───── RECORD EXTRACTS ─────

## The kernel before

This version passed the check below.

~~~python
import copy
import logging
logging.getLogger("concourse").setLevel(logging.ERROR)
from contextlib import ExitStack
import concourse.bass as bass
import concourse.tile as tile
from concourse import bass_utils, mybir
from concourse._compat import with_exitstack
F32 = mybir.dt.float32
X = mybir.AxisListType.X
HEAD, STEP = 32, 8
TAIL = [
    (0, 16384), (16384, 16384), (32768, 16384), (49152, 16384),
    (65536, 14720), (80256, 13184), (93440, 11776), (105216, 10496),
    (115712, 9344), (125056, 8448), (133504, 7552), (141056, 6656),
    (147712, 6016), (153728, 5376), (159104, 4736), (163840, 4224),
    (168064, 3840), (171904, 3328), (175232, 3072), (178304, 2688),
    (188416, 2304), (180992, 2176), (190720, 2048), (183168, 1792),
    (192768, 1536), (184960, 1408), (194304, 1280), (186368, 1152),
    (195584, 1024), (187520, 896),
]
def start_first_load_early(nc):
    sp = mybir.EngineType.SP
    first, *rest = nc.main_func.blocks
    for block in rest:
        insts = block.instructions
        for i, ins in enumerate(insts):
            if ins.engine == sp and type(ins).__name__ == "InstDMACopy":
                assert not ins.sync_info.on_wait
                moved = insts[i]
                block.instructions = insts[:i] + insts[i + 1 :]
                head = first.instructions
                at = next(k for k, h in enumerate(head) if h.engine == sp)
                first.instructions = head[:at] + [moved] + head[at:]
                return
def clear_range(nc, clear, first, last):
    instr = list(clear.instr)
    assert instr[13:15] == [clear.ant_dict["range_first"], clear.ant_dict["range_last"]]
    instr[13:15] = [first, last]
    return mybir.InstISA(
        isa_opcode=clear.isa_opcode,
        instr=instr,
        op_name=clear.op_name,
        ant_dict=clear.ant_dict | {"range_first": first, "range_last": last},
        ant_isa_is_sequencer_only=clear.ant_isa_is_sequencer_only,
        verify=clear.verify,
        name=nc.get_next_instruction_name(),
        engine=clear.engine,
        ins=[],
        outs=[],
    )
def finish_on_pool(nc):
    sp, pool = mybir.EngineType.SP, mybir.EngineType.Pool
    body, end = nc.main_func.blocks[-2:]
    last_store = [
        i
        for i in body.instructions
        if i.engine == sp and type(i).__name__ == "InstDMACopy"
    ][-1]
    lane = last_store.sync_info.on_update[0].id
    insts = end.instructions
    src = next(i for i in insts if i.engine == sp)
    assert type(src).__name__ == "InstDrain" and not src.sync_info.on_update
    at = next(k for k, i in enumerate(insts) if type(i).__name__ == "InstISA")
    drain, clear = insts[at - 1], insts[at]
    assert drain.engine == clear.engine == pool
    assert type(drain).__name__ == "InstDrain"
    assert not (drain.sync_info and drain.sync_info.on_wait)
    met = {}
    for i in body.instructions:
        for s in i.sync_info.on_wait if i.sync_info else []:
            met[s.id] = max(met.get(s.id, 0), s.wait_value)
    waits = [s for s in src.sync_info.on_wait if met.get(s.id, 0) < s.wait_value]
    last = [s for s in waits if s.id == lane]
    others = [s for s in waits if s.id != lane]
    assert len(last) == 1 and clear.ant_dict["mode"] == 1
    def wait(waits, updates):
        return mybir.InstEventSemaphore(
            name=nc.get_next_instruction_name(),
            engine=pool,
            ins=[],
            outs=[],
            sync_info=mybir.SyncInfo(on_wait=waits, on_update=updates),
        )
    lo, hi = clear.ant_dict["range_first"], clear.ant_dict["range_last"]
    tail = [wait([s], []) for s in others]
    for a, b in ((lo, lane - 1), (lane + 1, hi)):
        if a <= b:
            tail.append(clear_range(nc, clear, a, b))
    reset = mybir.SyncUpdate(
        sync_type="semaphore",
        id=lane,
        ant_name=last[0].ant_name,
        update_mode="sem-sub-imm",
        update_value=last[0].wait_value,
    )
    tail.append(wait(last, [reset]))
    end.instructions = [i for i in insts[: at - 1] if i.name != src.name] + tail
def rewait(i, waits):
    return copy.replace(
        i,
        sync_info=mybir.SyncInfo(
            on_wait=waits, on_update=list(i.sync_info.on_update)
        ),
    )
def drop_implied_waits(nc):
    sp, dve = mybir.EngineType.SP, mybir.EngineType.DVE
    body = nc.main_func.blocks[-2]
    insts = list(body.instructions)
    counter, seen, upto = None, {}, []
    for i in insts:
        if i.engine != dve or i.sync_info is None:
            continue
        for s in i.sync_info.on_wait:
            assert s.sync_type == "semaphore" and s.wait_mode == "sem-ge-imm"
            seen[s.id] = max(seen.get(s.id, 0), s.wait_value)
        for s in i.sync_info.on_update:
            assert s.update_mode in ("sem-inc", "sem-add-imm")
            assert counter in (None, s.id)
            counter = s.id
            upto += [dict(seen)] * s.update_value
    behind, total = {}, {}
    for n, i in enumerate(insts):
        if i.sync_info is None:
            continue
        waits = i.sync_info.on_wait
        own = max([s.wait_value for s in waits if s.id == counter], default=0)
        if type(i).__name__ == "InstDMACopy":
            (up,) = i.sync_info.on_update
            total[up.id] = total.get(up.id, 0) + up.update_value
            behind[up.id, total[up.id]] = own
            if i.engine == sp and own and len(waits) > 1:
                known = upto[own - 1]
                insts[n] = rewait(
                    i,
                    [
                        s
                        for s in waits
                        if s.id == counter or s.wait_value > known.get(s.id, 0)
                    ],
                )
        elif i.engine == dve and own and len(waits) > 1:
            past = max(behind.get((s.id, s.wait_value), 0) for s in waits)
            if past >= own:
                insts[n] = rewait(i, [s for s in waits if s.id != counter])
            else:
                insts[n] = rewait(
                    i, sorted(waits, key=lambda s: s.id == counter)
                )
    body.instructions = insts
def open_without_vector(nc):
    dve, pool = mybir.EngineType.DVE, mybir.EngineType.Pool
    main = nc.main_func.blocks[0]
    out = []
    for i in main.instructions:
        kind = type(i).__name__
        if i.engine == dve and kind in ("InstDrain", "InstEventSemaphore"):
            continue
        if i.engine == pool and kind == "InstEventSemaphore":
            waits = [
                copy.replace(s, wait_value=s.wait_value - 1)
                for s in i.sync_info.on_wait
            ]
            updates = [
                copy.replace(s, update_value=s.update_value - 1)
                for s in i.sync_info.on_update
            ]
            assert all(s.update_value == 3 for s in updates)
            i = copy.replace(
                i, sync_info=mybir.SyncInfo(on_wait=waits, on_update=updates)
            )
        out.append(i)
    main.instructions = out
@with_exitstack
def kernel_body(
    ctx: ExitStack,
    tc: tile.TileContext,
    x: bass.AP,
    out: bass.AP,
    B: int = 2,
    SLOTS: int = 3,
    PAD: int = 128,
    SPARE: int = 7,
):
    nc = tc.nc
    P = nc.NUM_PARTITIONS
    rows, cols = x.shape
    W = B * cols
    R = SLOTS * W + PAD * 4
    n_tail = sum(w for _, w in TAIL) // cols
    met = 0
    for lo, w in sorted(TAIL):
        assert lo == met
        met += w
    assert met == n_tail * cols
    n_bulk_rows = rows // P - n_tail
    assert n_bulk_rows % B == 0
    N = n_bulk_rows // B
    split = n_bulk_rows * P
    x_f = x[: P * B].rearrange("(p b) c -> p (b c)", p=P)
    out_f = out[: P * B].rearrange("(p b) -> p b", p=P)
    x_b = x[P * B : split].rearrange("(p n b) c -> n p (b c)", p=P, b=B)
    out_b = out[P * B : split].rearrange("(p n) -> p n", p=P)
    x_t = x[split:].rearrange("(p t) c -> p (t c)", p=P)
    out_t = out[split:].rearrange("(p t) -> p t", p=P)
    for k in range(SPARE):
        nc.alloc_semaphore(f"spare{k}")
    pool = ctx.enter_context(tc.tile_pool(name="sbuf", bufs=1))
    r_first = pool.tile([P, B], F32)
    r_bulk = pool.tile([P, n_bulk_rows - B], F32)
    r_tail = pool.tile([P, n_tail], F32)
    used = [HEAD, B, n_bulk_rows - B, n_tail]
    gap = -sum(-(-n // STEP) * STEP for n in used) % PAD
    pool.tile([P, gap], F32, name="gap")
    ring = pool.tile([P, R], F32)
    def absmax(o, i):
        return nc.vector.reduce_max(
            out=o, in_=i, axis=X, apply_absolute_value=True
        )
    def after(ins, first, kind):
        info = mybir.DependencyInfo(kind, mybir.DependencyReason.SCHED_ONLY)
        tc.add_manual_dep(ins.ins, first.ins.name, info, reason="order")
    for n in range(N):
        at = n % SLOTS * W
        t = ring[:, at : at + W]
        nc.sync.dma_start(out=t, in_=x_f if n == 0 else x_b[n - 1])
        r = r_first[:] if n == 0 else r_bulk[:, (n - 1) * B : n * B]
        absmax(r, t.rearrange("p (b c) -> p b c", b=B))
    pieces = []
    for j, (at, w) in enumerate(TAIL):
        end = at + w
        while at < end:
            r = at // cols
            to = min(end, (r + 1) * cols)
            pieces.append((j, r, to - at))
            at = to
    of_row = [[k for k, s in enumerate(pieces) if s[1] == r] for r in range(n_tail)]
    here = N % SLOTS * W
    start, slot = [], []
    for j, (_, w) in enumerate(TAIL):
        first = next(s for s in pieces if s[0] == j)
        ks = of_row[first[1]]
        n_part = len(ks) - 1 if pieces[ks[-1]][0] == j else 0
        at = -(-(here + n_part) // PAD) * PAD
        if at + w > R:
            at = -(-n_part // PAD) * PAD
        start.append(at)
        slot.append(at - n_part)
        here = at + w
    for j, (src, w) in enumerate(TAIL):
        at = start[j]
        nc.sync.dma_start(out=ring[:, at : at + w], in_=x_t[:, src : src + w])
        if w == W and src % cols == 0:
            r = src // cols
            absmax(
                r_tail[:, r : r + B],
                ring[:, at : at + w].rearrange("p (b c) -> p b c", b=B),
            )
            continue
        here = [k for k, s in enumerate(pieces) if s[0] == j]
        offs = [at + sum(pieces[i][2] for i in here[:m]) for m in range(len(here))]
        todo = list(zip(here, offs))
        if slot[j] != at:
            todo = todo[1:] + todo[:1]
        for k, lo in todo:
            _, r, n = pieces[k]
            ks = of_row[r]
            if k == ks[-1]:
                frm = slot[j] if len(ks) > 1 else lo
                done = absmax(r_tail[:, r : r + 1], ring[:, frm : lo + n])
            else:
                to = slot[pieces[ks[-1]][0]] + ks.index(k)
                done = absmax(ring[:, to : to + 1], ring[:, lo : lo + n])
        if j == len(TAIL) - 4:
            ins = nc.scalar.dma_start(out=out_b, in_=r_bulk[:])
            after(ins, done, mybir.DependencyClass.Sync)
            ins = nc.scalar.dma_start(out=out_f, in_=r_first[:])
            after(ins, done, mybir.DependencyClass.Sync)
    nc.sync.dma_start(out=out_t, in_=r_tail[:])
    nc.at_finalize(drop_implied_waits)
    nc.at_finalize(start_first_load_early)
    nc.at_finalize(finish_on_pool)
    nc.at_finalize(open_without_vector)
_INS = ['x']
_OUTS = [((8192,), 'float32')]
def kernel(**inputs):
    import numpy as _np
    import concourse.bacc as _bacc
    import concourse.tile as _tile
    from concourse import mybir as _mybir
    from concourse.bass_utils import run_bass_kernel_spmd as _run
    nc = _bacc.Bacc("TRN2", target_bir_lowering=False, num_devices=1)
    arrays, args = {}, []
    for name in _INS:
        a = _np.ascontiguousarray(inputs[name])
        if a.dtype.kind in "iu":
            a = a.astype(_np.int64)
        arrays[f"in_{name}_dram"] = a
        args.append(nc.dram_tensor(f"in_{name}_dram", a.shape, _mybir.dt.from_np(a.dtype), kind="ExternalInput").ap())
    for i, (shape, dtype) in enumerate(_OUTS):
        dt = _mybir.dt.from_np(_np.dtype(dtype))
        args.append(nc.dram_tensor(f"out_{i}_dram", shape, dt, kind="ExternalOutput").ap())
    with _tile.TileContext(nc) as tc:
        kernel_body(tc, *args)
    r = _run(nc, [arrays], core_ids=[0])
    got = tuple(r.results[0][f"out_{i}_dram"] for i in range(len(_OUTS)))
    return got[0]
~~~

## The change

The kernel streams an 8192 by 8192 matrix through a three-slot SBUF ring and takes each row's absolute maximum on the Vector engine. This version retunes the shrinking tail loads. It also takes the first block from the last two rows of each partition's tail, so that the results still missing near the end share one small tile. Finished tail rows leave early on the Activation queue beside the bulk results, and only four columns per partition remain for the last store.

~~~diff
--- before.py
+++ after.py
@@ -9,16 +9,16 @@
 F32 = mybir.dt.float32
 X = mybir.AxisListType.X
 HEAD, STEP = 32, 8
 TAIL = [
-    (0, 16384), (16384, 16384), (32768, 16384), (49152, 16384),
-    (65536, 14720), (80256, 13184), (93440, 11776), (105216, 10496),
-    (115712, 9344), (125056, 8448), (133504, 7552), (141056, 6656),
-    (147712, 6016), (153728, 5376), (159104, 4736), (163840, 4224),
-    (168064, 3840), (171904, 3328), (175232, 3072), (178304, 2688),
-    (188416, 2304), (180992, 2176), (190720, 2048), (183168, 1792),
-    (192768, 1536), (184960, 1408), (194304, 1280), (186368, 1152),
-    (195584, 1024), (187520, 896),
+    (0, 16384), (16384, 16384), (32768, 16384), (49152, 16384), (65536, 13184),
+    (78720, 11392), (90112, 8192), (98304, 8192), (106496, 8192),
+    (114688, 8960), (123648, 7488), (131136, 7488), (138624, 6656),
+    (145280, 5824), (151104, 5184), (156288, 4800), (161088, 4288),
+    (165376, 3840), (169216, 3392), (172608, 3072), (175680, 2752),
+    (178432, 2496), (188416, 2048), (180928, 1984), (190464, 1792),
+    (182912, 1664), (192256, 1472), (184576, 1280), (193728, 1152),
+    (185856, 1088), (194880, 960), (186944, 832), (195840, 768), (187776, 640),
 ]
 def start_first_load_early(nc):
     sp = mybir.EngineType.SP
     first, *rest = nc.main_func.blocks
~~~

─────

• _TO DO_:
Find the lines in the entries above where "past" occurs, and copy each of them.

• _ANSWER SPACE_:
            past = max(behind.get((s.id, s.wait_value), 0) for s in waits)
            if past >= own:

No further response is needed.